REQUIREMENT = Each line below should be restated exactly, with nothing dropped.

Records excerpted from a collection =
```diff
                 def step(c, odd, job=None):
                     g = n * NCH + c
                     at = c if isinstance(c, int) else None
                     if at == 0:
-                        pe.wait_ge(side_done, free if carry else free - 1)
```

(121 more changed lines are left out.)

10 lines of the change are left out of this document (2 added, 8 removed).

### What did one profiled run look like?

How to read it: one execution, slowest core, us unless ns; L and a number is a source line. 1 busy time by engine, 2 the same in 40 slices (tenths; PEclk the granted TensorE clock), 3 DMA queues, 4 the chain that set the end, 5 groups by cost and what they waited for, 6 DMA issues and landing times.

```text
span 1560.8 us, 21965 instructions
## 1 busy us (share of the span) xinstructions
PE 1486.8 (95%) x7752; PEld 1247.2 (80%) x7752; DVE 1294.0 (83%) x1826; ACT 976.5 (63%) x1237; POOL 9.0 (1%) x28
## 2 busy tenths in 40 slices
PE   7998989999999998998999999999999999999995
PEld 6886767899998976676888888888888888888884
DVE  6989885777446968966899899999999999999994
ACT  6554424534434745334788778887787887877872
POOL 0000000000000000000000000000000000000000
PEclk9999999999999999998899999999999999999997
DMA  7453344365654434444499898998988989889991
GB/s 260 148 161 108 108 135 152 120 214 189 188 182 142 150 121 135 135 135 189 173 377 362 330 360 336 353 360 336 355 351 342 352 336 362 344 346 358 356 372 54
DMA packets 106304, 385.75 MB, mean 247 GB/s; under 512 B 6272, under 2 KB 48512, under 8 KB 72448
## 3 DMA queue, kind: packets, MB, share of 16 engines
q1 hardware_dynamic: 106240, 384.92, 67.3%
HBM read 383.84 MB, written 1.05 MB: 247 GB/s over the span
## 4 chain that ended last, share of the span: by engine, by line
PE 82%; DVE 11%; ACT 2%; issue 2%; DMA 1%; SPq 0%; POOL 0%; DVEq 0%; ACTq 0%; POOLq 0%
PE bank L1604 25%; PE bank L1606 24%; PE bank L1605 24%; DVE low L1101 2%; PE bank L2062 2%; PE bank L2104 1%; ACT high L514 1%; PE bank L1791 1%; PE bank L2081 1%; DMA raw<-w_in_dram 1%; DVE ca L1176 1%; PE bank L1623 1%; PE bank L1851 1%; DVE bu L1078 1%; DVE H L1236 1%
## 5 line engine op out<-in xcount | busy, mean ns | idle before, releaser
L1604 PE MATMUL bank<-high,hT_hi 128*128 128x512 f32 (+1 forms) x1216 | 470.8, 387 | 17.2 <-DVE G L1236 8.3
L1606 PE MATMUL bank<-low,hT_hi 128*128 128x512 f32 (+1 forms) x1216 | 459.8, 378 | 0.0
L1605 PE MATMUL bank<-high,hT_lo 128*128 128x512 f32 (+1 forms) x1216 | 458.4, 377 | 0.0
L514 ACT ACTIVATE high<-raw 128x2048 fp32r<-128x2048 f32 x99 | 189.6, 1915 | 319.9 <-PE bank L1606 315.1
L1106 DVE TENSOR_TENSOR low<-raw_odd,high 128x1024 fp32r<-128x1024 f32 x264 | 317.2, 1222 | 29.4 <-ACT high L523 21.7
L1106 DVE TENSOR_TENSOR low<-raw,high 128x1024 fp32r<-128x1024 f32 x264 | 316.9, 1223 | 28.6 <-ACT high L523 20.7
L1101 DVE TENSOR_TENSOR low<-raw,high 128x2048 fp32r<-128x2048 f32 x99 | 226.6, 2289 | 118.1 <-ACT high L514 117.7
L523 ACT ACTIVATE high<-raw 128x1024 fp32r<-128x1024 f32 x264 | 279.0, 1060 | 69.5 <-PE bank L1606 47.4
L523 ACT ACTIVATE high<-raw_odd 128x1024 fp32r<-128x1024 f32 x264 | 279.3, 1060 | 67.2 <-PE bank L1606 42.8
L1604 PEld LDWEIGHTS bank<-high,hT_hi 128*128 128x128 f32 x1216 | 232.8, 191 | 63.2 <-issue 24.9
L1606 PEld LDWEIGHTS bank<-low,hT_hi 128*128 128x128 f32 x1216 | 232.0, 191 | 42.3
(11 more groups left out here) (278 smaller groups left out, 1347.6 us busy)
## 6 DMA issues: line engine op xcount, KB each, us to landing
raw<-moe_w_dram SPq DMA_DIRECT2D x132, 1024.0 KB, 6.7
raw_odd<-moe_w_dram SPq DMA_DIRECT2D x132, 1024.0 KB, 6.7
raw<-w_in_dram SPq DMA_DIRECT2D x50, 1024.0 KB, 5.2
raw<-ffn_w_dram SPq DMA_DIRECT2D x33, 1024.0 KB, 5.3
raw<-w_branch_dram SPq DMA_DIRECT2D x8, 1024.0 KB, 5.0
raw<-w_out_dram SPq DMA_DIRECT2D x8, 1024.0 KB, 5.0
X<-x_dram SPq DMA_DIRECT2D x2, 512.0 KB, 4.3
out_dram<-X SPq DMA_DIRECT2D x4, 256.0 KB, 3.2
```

ANSWER TO THIS TASK =
```diff
                 def step(c, odd, job=None):
                     g = n * NCH + c
                     at = c if isinstance(c, int) else None
                     if at == 0:
-                        pe.wait_ge(side_done, free if carry else free - 1)
```

(121 more changed lines are left out.)

10 lines of the change are left out of this document (2 added, 8 removed).

### What did one profiled run look like?

How to read it: one execution, slowest core, us unless ns; L and a number is a source line. 1 busy time by engine, 2 the same in 40 slices (tenths; PEclk the granted TensorE clock), 3 DMA queues, 4 the chain that set the end, 5 groups by cost and what they waited for, 6 DMA issues and landing times.

```text
span 1560.8 us, 21965 instructions
## 1 busy us (share of the span) xinstructions
PE 1486.8 (95%) x7752; PEld 1247.2 (80%) x7752; DVE 1294.0 (83%) x1826; ACT 976.5 (63%) x1237; POOL 9.0 (1%) x28
## 2 busy tenths in 40 slices
PE   7998989999999998998999999999999999999995
PEld 6886767899998976676888888888888888888884
DVE  6989885777446968966899899999999999999994
ACT  6554424534434745334788778887787887877872
POOL 0000000000000000000000000000000000000000
PEclk9999999999999999998899999999999999999997
DMA  7453344365654434444499898998988989889991
GB/s 260 148 161 108 108 135 152 120 214 189 188 182 142 150 121 135 135 135 189 173 377 362 330 360 336 353 360 336 355 351 342 352 336 362 344 346 358 356 372 54
DMA packets 106304, 385.75 MB, mean 247 GB/s; under 512 B 6272, under 2 KB 48512, under 8 KB 72448
## 3 DMA queue, kind: packets, MB, share of 16 engines
q1 hardware_dynamic: 106240, 384.92, 67.3%
HBM read 383.84 MB, written 1.05 MB: 247 GB/s over the span
## 4 chain that ended last, share of the span: by engine, by line
PE 82%; DVE 11%; ACT 2%; issue 2%; DMA 1%; SPq 0%; POOL 0%; DVEq 0%; ACTq 0%; POOLq 0%
PE bank L1604 25%; PE bank L1606 24%; PE bank L1605 24%; DVE low L1101 2%; PE bank L2062 2%; PE bank L2104 1%; ACT high L514 1%; PE bank L1791 1%; PE bank L2081 1%; DMA raw<-w_in_dram 1%; DVE ca L1176 1%; PE bank L1623 1%; PE bank L1851 1%; DVE bu L1078 1%; DVE H L1236 1%
## 5 line engine op out<-in xcount | busy, mean ns | idle before, releaser
L1604 PE MATMUL bank<-high,hT_hi 128*128 128x512 f32 (+1 forms) x1216 | 470.8, 387 | 17.2 <-DVE G L1236 8.3
L1606 PE MATMUL bank<-low,hT_hi 128*128 128x512 f32 (+1 forms) x1216 | 459.8, 378 | 0.0
L1605 PE MATMUL bank<-high,hT_lo 128*128 128x512 f32 (+1 forms) x1216 | 458.4, 377 | 0.0
L514 ACT ACTIVATE high<-raw 128x2048 fp32r<-128x2048 f32 x99 | 189.6, 1915 | 319.9 <-PE bank L1606 315.1
L1106 DVE TENSOR_TENSOR low<-raw_odd,high 128x1024 fp32r<-128x1024 f32 x264 | 317.2, 1222 | 29.4 <-ACT high L523 21.7
L1106 DVE TENSOR_TENSOR low<-raw,high 128x1024 fp32r<-128x1024 f32 x264 | 316.9, 1223 | 28.6 <-ACT high L523 20.7
L1101 DVE TENSOR_TENSOR low<-raw,high 128x2048 fp32r<-128x2048 f32 x99 | 226.6, 2289 | 118.1 <-ACT high L514 117.7
L523 ACT ACTIVATE high<-raw 128x1024 fp32r<-128x1024 f32 x264 | 279.0, 1060 | 69.5 <-PE bank L1606 47.4
L523 ACT ACTIVATE high<-raw_odd 128x1024 fp32r<-128x1024 f32 x264 | 279.3, 1060 | 67.2 <-PE bank L1606 42.8
L1604 PEld LDWEIGHTS bank<-high,hT_hi 128*128 128x128 f32 x1216 | 232.8, 191 | 63.2 <-issue 24.9
L1606 PEld LDWEIGHTS bank<-low,hT_hi 128*128 128x128 f32 x1216 | 232.0, 191 | 42.3
(11 more groups left out here) (278 smaller groups left out, 1347.6 us busy)
## 6 DMA issues: line engine op xcount, KB each, us to landing
raw<-moe_w_dram SPq DMA_DIRECT2D x132, 1024.0 KB, 6.7
raw_odd<-moe_w_dram SPq DMA_DIRECT2D x132, 1024.0 KB, 6.7
raw<-w_in_dram SPq DMA_DIRECT2D x50, 1024.0 KB, 5.2
raw<-ffn_w_dram SPq DMA_DIRECT2D x33, 1024.0 KB, 5.3
raw<-w_branch_dram SPq DMA_DIRECT2D x8, 1024.0 KB, 5.0
raw<-w_out_dram SPq DMA_DIRECT2D x8, 1024.0 KB, 5.0
X<-x_dram SPq DMA_DIRECT2D x2, 512.0 KB, 4.3
out_dram<-X SPq DMA_DIRECT2D x4, 256.0 KB, 3.2
```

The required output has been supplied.